[Data excerpts]
....
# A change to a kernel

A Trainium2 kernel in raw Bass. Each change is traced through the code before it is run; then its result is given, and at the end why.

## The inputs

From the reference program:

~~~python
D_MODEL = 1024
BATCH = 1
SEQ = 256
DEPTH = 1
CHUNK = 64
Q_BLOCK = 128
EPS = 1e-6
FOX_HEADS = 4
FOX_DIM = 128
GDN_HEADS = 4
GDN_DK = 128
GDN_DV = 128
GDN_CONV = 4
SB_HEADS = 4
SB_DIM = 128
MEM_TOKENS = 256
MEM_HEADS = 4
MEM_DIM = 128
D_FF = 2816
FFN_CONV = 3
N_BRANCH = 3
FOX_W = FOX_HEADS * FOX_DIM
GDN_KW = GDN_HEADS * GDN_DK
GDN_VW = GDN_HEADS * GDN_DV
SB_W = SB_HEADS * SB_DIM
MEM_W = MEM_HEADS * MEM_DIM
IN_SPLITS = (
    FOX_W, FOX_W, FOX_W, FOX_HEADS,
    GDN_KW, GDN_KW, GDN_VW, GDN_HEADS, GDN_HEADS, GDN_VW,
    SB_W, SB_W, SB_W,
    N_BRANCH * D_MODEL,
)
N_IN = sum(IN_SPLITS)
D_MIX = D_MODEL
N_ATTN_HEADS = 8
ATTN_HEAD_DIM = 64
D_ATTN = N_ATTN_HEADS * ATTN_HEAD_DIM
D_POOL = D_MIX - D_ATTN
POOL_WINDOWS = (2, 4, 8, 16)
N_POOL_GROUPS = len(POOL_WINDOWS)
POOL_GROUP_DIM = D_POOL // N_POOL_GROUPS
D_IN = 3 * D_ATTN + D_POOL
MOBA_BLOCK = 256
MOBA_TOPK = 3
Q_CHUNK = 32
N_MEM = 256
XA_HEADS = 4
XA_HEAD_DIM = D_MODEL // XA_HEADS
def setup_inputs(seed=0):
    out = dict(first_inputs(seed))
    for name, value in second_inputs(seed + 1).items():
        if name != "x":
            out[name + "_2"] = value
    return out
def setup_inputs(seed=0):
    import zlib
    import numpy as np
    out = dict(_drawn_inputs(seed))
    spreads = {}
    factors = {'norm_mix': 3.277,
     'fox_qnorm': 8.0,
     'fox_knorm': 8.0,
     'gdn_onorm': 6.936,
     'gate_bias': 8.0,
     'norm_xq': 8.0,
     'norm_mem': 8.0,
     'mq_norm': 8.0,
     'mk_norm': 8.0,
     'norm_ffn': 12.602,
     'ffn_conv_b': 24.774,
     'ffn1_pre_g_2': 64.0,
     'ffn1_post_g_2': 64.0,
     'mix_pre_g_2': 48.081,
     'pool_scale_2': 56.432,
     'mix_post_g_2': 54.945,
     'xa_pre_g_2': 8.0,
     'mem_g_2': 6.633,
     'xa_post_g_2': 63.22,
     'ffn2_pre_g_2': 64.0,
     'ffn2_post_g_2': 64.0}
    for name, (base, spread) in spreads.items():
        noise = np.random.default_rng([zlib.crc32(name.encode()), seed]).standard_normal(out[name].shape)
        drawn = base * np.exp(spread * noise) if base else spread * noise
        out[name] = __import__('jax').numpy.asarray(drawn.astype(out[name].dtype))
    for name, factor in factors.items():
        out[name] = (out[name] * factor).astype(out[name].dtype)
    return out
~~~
....
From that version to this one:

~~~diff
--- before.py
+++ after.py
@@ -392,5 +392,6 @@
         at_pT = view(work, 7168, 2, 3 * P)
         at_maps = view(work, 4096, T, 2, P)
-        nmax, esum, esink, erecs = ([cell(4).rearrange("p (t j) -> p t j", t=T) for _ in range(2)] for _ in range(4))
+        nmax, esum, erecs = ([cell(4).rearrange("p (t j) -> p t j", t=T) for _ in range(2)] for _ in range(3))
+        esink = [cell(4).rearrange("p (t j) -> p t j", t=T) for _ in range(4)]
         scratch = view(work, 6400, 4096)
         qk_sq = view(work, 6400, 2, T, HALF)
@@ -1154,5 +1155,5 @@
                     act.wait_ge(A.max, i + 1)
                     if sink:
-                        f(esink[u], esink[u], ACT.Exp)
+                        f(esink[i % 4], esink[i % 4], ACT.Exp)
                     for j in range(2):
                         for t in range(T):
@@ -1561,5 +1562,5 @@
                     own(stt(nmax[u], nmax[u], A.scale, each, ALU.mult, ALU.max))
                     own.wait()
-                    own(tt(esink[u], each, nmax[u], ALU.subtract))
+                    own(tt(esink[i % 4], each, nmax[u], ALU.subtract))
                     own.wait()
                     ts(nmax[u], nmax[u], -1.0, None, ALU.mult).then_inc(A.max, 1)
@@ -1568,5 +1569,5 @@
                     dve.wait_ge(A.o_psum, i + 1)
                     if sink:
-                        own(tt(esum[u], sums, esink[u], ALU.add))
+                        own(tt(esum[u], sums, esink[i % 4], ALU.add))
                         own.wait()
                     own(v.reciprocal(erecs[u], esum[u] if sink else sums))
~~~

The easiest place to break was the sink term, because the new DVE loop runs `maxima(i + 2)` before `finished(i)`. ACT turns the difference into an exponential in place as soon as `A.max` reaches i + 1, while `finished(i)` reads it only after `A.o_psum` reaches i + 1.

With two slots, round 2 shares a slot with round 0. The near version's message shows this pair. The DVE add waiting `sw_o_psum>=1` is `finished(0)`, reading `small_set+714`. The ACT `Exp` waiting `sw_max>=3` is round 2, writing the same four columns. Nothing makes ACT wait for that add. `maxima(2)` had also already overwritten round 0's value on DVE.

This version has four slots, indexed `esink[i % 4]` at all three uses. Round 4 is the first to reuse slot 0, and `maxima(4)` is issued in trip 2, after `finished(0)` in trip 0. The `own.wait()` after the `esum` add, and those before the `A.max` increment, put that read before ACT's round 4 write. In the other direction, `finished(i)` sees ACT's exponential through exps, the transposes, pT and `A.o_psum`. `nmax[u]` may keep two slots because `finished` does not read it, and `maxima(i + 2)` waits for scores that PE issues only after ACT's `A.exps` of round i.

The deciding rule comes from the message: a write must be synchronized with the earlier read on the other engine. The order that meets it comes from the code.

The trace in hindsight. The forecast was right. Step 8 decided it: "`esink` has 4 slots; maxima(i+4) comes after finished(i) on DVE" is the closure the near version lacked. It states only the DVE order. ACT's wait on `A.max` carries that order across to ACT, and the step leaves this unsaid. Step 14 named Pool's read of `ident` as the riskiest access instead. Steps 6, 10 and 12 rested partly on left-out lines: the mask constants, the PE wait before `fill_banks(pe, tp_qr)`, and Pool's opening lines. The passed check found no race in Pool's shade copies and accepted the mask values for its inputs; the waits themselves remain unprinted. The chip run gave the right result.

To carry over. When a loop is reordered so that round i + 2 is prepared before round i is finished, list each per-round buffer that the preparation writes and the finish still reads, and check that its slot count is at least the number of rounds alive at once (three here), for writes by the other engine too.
....
=== Exercise goal ===
Work out how many lines in the records include "sums". Only the number should be given.

=== Your solution ===
3